▶ **Exercise instructions**:
Go through the records below and show every line with the string "combos".

+ + + + + + +

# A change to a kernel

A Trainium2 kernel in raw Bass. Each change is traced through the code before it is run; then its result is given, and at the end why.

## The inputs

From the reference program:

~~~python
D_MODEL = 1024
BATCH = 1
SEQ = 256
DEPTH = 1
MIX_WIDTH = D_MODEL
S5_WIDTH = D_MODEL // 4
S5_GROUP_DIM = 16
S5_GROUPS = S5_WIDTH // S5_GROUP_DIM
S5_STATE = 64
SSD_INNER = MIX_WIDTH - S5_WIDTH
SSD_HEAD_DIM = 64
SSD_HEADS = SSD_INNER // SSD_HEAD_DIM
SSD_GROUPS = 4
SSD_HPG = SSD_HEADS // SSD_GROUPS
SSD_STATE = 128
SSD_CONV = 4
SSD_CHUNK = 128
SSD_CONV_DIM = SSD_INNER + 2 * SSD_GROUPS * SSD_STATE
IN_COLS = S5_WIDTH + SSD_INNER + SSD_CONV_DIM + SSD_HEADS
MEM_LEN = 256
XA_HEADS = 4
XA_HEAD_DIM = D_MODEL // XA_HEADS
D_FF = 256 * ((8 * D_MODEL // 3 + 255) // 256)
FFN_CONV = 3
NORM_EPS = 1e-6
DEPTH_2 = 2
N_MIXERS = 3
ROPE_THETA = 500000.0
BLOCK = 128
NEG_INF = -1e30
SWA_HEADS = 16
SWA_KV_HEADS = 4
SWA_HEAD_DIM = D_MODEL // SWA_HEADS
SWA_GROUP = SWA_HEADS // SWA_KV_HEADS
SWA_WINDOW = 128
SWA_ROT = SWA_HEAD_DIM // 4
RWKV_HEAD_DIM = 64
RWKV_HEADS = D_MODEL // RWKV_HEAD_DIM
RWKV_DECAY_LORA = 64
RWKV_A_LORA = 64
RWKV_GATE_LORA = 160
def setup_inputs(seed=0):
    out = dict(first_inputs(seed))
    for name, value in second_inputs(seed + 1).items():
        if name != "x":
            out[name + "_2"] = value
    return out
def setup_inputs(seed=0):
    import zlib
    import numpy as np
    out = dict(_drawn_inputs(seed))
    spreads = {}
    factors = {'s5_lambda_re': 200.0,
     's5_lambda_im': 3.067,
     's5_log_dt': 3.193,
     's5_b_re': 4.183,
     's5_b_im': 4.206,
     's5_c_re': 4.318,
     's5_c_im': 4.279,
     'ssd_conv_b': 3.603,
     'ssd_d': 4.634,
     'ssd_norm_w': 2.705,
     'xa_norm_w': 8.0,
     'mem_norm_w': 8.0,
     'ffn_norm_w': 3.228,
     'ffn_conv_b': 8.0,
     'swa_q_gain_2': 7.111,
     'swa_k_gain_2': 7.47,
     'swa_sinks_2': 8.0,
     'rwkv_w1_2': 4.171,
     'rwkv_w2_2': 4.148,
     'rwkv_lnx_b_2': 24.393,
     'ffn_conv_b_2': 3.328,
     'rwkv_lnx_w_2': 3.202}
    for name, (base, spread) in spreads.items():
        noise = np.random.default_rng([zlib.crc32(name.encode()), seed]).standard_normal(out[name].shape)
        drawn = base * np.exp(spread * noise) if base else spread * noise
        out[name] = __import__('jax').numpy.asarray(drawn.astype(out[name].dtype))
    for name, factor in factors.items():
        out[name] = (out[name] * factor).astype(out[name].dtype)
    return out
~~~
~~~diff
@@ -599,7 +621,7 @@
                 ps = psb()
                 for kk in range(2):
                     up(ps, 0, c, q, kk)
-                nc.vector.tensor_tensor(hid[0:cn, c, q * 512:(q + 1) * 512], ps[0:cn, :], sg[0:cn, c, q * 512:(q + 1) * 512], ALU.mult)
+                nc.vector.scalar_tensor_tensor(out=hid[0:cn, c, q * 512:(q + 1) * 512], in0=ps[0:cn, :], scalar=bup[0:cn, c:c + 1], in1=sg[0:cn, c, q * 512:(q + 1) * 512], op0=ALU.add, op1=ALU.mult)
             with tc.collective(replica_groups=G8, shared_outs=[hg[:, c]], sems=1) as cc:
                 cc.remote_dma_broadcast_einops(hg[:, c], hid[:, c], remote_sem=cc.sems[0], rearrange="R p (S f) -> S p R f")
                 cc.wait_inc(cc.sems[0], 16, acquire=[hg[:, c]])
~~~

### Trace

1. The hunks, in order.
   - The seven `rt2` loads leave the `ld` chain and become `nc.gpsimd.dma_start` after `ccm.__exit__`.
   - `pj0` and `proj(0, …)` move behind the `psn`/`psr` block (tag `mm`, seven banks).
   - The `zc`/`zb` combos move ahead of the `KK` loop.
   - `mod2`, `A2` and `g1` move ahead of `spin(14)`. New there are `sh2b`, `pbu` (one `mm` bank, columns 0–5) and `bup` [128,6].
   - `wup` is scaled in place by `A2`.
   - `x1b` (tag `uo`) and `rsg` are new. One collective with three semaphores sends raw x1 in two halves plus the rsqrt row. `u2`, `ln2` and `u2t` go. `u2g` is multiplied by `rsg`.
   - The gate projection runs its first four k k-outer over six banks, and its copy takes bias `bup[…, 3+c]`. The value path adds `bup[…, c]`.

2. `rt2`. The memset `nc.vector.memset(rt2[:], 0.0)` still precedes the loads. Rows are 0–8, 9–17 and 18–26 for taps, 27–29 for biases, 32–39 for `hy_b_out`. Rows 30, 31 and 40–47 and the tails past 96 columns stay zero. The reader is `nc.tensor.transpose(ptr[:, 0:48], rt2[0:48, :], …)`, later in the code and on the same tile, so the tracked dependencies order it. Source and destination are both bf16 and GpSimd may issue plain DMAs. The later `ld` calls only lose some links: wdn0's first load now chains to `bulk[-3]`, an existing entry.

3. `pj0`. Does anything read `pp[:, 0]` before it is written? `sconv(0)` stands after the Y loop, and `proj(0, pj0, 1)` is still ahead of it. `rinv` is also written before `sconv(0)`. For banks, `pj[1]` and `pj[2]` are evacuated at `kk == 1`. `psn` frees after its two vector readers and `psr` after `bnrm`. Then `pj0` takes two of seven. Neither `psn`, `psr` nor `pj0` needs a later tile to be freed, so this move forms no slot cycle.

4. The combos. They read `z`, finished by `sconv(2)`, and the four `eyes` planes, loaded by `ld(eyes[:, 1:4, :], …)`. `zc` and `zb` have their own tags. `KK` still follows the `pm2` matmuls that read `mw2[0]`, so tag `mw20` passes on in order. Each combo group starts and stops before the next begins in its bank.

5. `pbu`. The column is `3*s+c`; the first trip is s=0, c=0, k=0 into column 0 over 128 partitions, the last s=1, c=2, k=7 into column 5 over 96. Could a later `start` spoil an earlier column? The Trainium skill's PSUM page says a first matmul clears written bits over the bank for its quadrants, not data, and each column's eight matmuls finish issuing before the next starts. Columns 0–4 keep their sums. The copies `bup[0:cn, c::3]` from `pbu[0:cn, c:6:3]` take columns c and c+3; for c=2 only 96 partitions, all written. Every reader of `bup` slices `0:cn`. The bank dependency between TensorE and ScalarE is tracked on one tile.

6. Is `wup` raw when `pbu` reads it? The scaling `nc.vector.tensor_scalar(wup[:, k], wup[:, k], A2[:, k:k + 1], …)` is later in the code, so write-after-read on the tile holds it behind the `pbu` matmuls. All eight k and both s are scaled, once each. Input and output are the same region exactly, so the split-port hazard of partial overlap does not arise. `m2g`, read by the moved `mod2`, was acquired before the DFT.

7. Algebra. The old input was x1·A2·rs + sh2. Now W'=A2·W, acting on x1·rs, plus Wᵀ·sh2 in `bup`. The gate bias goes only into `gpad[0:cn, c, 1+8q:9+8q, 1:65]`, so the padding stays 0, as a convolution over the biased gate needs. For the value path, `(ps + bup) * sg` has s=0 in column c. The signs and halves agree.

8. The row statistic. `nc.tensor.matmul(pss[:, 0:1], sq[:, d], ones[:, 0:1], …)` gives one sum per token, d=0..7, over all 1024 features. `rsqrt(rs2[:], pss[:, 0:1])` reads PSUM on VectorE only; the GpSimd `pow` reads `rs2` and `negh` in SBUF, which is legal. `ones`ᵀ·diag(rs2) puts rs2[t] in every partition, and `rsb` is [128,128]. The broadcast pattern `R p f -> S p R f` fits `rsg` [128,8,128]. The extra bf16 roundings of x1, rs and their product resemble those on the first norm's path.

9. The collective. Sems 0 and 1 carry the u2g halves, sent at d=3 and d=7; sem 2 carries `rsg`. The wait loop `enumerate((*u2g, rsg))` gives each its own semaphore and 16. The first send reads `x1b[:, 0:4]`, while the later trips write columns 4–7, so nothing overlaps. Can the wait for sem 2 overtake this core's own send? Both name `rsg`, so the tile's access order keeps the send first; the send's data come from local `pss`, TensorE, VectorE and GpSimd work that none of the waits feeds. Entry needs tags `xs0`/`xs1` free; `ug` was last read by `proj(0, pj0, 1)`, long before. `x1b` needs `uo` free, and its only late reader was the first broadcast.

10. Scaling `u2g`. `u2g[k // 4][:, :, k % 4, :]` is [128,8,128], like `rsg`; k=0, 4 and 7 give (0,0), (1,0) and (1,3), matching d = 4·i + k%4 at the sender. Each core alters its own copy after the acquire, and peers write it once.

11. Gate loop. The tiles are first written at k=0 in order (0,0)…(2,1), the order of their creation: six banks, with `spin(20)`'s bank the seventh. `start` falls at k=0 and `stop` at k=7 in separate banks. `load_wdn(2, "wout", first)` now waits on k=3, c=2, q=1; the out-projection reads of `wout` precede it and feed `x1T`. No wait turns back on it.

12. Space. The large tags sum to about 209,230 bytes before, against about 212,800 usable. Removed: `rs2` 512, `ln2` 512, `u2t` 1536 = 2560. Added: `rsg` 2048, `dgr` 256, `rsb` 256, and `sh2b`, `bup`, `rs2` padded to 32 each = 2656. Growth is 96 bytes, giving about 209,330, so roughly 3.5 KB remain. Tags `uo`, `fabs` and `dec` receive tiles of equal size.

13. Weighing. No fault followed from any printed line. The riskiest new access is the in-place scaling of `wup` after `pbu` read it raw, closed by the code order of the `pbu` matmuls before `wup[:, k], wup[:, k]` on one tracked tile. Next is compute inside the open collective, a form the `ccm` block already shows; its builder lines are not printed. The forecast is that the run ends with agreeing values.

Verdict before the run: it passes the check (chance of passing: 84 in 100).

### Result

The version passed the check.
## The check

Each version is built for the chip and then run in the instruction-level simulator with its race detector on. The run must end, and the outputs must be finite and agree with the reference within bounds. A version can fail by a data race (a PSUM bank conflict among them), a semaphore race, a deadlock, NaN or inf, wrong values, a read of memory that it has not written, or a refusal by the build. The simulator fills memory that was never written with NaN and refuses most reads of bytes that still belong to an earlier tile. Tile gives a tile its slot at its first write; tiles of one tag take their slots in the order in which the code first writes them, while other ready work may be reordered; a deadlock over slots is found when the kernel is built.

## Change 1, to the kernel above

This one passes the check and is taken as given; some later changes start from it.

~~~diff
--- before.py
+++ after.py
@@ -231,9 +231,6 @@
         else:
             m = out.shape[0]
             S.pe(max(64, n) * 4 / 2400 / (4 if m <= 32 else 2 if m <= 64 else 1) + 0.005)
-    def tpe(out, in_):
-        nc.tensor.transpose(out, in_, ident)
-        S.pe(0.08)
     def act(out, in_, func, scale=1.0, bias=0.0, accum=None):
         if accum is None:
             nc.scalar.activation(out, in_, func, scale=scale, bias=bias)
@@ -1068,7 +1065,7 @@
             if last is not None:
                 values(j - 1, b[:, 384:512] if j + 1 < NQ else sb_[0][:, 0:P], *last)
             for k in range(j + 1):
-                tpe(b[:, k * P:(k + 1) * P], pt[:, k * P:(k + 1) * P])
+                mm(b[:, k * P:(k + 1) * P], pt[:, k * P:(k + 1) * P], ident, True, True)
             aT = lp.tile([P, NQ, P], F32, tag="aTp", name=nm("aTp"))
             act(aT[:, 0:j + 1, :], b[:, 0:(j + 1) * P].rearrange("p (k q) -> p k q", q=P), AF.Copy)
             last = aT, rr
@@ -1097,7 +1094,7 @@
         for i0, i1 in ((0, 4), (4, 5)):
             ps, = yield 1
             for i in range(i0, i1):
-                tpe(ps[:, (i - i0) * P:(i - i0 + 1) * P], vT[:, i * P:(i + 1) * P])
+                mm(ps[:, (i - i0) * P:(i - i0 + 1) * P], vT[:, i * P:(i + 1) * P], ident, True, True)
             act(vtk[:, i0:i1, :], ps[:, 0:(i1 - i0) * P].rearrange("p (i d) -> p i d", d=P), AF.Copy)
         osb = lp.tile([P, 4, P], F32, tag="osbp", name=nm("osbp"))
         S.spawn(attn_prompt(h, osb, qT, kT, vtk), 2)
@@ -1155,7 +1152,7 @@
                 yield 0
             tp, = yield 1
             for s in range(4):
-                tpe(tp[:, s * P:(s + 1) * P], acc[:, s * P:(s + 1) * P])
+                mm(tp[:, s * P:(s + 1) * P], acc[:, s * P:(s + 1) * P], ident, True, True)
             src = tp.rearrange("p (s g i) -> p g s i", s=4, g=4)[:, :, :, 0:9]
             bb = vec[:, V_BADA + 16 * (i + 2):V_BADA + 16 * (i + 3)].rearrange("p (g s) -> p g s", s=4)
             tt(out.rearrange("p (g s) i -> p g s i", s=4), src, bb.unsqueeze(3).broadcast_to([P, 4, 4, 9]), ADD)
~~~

+ + + + + + +

▶ **Answer section**:
   - The `zc`/`zb` combos move ahead of the `KK` loop.
4. The combos. They read `z`, finished by `sconv(2)`, and the four `eyes` planes, loaded by `ld(eyes[:, 1:4, :], …)`. `zc` and `zb` have their own tags. `KK` still follows the `pm2` matmuls that read `mw2[0]`, so tag `mw20` passes on in order. Each combo group starts and stops before the next begins in its bank.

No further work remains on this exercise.